:: EXERCISE DESCRIPTION ::
For the word "check", return each line of the data in which it occurs.
SUPPLIED DATA Start Marker
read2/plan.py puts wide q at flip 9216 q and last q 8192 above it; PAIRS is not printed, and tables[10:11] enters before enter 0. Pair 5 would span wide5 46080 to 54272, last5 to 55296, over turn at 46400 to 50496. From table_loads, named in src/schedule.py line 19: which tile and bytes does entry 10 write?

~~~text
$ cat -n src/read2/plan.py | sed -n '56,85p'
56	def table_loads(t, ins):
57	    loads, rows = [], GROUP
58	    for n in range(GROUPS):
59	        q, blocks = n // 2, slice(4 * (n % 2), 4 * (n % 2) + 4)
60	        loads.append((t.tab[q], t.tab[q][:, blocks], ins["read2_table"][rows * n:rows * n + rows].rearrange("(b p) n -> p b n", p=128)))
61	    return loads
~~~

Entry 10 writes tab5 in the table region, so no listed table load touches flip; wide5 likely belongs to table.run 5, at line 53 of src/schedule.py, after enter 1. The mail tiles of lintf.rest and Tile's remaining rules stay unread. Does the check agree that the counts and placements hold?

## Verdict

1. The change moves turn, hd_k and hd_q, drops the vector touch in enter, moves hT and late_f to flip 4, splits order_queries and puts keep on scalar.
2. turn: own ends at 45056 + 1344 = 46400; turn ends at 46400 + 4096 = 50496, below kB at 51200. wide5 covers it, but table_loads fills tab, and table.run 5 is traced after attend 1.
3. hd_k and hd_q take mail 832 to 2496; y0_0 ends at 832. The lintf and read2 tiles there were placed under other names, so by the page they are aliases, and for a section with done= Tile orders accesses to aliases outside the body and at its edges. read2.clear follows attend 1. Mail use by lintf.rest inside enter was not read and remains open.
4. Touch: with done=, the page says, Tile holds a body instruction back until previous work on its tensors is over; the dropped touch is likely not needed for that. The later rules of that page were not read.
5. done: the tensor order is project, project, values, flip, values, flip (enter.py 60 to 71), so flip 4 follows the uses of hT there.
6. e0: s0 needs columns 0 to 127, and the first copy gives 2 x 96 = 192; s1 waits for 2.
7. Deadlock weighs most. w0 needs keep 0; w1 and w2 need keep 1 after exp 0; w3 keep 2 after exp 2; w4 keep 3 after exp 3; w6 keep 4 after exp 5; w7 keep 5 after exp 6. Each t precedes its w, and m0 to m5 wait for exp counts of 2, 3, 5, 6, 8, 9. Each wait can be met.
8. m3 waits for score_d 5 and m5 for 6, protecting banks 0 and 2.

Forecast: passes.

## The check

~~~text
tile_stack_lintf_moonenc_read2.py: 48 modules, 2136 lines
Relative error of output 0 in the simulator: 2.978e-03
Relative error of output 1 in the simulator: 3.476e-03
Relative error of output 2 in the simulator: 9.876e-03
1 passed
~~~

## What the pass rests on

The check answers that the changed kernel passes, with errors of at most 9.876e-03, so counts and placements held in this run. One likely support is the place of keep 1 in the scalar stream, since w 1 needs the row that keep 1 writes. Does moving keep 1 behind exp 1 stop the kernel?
SUPPLIED DATA End Marker
:: RESPONSE BELOW ::
Entry 10 writes tab5 in the table region, so no listed table load touches flip; wide5 likely belongs to table.run 5, at line 53 of src/schedule.py, after enter 1. The mail tiles of lintf.rest and Tile's remaining rules stay unread. Does the check agree that the counts and placements hold?
## The check
The check answers that the changed kernel passes, with errors of at most 9.876e-03, so counts and placements held in this run. One likely support is the place of keep 1 in the scalar stream, since w 1 needs the row that keep 1 writes. Does moving keep 1 behind exp 1 stop the kernel?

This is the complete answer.